### STUDY MATERIAL

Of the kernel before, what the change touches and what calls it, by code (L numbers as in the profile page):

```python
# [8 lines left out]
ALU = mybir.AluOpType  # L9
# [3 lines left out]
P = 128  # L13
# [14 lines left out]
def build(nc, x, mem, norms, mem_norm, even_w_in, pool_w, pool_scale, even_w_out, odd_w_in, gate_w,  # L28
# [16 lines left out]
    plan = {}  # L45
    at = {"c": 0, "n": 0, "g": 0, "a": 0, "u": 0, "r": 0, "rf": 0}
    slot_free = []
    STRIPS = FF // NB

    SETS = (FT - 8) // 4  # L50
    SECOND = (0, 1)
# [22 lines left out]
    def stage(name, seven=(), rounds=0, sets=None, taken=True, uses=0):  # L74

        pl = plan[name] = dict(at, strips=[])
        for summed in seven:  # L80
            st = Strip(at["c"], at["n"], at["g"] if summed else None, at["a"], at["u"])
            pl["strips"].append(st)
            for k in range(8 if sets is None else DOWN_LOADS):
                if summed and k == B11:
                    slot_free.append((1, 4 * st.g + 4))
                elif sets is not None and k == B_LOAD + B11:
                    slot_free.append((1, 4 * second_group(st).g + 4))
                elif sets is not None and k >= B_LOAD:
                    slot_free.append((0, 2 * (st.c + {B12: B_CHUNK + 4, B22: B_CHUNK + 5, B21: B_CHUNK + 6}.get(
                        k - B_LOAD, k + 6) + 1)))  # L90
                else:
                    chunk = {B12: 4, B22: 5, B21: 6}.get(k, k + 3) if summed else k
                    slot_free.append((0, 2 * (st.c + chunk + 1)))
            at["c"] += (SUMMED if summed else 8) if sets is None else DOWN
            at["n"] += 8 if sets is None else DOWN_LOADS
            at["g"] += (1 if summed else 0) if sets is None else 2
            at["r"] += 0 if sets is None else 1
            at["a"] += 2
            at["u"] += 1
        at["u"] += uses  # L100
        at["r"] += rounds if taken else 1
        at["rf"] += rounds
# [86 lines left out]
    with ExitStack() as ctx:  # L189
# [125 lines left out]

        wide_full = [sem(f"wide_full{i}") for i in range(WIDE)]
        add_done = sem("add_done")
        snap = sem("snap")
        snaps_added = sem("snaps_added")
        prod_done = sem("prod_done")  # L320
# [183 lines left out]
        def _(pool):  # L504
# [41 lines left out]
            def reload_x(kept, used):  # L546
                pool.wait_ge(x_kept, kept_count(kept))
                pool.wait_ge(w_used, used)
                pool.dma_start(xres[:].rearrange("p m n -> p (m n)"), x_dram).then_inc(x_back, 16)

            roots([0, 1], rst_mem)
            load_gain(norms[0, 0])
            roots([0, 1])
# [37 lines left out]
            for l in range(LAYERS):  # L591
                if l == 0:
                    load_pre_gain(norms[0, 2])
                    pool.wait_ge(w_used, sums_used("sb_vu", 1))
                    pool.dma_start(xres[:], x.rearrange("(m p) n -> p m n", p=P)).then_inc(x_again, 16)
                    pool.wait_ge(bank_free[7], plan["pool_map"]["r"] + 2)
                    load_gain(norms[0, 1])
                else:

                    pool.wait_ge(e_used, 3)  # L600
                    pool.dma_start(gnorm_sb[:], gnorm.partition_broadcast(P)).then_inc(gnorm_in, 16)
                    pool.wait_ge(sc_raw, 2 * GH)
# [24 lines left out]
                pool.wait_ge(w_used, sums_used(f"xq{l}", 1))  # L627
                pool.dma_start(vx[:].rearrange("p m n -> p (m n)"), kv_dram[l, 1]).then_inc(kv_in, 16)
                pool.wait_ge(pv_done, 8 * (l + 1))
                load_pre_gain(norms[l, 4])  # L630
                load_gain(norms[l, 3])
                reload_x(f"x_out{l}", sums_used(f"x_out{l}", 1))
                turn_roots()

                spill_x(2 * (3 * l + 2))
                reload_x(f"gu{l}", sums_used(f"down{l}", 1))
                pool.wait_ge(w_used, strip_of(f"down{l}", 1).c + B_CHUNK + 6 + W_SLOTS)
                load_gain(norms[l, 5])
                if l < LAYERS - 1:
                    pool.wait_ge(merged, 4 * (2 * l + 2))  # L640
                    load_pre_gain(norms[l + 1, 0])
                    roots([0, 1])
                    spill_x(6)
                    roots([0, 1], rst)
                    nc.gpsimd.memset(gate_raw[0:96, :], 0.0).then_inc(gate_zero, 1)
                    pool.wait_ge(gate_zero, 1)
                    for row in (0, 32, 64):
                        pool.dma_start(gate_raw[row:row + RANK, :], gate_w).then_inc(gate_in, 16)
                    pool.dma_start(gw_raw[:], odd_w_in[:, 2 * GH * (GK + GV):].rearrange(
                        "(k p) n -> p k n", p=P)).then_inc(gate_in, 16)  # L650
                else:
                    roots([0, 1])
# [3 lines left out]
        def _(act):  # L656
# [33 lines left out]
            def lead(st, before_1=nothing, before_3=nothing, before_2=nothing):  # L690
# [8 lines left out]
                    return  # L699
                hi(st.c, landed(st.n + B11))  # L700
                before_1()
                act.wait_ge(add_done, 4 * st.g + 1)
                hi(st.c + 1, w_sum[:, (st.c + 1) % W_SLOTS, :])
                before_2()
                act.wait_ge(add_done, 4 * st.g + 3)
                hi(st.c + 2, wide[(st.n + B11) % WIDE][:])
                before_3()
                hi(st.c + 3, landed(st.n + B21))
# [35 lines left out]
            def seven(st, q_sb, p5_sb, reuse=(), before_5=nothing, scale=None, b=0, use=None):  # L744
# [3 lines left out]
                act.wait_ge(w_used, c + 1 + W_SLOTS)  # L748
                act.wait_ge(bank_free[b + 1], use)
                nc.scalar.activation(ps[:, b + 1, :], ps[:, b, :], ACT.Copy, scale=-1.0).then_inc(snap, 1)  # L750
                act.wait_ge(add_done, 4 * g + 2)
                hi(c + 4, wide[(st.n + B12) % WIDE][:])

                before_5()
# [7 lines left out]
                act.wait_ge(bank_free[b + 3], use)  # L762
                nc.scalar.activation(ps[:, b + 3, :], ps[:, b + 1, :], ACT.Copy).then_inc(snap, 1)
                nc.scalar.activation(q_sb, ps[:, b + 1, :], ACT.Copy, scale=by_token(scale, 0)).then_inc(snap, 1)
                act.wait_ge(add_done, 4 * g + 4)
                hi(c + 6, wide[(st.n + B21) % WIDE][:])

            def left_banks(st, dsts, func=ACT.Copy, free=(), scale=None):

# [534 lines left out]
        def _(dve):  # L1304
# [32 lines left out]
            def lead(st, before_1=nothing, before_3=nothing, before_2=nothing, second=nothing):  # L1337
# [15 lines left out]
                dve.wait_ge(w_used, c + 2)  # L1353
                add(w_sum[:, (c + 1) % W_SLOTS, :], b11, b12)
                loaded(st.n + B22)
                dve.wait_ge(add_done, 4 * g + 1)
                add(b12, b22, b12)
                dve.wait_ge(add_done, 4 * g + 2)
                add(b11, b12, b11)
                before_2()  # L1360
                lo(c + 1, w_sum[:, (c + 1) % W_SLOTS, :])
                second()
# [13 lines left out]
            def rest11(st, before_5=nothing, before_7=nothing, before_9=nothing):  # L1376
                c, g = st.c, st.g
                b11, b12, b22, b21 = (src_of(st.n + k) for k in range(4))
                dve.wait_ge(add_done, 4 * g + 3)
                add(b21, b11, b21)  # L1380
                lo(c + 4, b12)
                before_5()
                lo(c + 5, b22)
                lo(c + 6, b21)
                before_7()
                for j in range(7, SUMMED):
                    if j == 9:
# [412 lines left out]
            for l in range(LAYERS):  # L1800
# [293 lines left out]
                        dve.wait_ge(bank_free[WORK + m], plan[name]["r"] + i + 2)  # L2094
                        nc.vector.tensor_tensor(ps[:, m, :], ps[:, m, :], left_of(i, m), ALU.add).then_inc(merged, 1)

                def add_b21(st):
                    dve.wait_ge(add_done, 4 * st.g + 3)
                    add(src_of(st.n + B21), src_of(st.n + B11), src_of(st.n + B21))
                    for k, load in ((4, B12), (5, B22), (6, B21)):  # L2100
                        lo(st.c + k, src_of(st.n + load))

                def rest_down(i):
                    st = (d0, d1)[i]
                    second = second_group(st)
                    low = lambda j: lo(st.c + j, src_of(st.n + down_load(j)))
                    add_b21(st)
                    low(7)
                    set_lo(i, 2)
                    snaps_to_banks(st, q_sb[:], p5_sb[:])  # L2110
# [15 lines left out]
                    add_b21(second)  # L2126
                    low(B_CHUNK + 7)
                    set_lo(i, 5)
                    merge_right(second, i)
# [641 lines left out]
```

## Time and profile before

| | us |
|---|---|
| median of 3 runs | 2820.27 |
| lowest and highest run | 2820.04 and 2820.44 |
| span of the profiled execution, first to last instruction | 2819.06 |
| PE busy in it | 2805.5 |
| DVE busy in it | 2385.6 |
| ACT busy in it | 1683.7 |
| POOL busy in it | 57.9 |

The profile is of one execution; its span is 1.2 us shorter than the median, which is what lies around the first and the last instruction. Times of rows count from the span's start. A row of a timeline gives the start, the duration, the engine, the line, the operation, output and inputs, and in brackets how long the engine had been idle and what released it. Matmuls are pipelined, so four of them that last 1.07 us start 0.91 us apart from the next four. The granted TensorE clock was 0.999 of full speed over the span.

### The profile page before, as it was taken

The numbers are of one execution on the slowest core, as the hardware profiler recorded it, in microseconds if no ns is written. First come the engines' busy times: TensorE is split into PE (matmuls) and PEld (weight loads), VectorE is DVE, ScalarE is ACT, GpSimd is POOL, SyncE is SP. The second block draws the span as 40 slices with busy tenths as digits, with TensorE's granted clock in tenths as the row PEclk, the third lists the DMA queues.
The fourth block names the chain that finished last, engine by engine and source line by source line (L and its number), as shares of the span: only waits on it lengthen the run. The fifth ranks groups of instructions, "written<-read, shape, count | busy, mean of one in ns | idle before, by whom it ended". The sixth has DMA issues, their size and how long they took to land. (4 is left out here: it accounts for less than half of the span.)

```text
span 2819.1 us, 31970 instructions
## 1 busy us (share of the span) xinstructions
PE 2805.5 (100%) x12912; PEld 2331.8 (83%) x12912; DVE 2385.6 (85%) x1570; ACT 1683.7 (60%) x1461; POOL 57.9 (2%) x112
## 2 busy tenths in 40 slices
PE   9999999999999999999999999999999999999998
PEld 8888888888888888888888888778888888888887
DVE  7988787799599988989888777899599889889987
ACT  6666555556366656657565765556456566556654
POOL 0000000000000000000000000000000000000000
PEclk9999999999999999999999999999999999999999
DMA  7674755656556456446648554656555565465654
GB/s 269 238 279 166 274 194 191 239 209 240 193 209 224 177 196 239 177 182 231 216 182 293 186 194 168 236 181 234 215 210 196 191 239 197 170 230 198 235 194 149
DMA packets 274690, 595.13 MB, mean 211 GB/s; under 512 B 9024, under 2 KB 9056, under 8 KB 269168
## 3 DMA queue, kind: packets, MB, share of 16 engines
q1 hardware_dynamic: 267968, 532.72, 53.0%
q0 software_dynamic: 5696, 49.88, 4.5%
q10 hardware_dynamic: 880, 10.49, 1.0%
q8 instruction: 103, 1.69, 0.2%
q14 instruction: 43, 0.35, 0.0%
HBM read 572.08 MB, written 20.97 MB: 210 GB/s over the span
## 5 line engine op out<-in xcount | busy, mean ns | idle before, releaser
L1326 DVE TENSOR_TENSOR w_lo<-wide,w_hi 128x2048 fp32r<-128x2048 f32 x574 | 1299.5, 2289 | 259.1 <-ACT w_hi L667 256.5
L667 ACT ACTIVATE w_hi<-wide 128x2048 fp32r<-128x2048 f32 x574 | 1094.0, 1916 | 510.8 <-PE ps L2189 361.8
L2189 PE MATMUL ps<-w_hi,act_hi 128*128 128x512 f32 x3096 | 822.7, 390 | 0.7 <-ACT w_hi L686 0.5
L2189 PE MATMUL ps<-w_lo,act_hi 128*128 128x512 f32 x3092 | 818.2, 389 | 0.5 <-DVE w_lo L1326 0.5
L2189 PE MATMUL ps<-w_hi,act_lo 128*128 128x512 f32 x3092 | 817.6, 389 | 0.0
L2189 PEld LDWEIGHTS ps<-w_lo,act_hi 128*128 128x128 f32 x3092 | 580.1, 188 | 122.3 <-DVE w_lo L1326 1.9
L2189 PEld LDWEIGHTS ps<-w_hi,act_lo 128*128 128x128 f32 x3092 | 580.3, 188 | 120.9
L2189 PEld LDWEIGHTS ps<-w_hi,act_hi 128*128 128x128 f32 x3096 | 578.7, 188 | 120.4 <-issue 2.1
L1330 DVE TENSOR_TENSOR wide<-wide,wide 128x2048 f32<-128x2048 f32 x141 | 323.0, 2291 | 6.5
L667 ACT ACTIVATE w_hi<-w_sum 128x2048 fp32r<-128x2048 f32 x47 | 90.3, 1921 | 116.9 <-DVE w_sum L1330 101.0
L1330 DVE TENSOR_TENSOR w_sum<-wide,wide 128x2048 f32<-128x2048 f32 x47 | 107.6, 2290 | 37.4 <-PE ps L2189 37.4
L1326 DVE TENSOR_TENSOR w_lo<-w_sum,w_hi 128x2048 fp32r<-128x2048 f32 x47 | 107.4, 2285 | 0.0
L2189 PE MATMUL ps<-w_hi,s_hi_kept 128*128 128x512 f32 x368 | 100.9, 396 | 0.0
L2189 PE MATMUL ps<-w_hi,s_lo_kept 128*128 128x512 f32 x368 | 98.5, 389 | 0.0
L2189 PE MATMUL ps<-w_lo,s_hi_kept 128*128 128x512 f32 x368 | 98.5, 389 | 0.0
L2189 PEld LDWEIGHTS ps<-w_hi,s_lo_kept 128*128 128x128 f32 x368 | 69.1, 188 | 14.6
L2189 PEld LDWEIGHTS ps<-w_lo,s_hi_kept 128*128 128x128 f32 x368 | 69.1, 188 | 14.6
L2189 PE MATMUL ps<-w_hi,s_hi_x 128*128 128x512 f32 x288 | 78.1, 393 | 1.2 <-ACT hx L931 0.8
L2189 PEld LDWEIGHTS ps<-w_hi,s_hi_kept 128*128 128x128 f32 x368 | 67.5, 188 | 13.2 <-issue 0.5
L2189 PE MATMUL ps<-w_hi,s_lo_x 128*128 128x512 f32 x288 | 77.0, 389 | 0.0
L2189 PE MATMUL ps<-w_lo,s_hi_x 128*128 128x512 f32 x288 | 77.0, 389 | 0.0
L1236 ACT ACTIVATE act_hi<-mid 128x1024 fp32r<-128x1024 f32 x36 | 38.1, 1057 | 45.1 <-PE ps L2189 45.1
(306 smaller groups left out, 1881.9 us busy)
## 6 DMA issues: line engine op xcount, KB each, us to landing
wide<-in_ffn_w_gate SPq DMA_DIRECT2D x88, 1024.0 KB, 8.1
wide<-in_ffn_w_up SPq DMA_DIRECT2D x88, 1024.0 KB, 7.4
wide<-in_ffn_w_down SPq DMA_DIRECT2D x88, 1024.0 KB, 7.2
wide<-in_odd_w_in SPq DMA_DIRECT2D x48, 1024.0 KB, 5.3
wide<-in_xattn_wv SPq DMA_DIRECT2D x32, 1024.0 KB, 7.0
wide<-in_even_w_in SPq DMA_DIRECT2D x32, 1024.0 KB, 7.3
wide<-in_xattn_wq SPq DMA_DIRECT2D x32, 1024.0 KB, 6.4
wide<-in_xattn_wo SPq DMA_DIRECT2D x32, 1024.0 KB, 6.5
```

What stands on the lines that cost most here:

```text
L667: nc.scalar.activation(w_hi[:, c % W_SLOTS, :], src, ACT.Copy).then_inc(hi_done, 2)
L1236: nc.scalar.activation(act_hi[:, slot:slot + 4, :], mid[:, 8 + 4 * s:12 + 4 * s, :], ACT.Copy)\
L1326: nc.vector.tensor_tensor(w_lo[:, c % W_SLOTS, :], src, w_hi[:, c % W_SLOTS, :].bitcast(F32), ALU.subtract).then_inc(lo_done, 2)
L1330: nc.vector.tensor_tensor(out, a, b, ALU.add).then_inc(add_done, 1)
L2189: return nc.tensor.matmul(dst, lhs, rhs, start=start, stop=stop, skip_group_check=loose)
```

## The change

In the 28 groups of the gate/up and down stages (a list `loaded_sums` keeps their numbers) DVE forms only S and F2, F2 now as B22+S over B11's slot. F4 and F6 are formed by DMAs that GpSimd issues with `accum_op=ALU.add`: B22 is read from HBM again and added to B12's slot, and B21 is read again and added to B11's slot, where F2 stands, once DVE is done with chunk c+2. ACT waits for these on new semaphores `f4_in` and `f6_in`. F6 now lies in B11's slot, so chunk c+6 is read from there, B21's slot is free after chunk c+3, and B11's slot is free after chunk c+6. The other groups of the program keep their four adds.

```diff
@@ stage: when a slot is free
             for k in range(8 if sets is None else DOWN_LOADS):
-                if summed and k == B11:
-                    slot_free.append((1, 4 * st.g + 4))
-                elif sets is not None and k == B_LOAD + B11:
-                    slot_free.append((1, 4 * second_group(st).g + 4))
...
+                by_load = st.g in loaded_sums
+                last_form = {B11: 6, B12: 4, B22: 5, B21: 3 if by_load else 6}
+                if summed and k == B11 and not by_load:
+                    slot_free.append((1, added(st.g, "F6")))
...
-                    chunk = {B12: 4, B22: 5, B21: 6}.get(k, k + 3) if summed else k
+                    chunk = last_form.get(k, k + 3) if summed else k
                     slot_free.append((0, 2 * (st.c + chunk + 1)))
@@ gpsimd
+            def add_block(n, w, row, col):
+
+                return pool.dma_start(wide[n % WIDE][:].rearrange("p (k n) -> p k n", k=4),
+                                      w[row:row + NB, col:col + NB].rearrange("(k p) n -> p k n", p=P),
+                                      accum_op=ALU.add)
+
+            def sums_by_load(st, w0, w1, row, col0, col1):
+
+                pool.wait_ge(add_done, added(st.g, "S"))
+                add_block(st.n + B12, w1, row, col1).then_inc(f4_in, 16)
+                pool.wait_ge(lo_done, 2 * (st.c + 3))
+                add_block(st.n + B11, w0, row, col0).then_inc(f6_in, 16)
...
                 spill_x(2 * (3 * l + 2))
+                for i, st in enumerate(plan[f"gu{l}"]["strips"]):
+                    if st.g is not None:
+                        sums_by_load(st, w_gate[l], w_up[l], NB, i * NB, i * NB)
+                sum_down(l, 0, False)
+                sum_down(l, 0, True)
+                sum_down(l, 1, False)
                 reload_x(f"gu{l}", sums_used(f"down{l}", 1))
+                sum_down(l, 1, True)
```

######

WORK ITEM
What lines in the data include the string "page"? Copy each one.

EXERCISE SOLUTION
Of the kernel before, what the change touches and what calls it, by code (L numbers as in the profile page):
### The profile page before, as it was taken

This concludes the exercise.